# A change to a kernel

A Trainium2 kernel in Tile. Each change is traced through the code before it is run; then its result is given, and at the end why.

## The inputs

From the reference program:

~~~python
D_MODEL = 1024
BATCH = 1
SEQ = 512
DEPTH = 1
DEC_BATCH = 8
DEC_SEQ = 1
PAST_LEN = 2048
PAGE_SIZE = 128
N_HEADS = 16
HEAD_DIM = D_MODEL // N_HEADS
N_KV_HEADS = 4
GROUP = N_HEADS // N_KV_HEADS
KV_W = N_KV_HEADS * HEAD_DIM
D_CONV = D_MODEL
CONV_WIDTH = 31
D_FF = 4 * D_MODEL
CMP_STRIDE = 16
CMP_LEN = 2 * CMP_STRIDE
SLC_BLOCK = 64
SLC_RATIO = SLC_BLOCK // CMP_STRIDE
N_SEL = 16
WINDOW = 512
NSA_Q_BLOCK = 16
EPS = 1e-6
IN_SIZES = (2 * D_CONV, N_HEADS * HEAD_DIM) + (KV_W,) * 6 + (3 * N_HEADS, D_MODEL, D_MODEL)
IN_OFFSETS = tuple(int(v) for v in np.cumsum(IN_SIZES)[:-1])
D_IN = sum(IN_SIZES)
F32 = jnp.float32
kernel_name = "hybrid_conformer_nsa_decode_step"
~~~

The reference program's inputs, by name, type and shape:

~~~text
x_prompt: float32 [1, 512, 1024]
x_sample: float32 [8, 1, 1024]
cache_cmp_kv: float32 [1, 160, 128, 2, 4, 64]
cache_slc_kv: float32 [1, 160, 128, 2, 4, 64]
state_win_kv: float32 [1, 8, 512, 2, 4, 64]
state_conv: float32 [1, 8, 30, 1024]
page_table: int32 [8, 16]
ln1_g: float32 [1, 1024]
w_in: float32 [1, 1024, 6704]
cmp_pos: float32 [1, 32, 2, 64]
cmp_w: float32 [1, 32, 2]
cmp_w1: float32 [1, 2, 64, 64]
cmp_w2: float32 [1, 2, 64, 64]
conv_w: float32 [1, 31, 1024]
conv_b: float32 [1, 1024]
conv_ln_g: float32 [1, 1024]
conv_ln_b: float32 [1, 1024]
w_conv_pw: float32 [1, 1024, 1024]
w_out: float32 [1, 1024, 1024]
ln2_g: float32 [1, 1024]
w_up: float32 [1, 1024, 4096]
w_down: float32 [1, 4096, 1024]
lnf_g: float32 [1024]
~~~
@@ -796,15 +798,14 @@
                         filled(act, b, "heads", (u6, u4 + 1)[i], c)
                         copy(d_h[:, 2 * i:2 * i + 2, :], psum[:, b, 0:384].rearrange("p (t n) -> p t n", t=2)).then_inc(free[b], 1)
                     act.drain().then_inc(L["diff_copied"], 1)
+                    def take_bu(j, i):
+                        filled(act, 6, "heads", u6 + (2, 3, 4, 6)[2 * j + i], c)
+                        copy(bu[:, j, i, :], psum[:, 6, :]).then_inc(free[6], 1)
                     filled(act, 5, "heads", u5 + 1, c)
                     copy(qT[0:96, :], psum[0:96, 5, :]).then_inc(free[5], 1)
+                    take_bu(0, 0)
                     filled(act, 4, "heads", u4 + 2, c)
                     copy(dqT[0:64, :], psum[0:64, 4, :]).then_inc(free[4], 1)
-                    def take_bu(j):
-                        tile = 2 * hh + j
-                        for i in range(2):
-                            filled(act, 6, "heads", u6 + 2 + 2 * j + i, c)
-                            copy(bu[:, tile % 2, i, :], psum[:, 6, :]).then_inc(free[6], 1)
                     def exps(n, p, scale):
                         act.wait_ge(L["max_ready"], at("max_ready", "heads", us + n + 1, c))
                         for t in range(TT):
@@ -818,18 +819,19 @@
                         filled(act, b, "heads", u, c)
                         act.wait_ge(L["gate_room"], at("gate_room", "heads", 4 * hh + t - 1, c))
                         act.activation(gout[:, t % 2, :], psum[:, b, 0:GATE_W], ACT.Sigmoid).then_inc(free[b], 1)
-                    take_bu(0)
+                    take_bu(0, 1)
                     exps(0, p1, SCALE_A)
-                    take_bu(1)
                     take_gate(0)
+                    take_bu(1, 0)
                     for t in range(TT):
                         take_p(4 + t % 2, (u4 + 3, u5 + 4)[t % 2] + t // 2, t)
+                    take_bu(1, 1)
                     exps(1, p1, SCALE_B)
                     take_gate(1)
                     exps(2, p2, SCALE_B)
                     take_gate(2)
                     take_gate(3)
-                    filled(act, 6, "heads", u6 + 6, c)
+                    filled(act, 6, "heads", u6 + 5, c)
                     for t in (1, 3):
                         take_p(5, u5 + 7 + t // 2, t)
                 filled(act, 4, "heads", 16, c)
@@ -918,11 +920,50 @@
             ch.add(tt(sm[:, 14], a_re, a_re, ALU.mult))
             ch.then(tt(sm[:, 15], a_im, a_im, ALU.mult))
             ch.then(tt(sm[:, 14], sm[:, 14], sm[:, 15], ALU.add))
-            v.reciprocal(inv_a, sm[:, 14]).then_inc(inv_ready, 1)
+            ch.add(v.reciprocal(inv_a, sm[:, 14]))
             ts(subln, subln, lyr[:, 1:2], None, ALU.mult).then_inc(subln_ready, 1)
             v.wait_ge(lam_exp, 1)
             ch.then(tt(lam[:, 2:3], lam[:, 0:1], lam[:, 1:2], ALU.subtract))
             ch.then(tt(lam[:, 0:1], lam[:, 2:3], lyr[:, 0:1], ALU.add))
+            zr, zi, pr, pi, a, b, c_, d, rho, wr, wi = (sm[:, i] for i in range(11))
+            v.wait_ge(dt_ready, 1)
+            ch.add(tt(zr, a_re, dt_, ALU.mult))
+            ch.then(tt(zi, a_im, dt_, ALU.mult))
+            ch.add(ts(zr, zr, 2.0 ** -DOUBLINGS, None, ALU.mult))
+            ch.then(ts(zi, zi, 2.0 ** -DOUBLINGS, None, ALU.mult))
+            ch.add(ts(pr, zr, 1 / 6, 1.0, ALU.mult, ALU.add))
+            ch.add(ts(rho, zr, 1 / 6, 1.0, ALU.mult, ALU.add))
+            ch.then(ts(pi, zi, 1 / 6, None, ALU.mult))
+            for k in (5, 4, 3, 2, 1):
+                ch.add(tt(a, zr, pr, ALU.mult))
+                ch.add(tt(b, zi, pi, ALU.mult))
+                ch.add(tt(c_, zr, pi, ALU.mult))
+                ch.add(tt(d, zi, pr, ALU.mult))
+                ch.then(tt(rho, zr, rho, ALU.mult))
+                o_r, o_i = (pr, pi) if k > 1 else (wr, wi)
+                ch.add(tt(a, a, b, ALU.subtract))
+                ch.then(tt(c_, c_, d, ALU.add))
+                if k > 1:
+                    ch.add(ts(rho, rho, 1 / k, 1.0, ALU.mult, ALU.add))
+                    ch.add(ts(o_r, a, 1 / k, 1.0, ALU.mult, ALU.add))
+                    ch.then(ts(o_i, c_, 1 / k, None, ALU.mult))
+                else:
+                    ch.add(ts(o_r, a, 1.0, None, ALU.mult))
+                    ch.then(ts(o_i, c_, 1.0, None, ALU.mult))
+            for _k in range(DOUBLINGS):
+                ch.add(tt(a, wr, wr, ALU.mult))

■ Work instructions
Please give again the lines above between the line holding "2, i, :], psum[:, 6, :]).then_inc(free[6], 1)" and the line holding "-818,18 +819,19 @@", inclusive, exactly as they are and with nothing added.

■ Reply to the exercise
-                            copy(bu[:, tile % 2, i, :], psum[:, 6, :]).then_inc(free[6], 1)
                     def exps(n, p, scale):
                         act.wait_ge(L["max_ready"], at("max_ready", "heads", us + n + 1, c))
                         for t in range(TT):
@@ -818,18 +819,19 @@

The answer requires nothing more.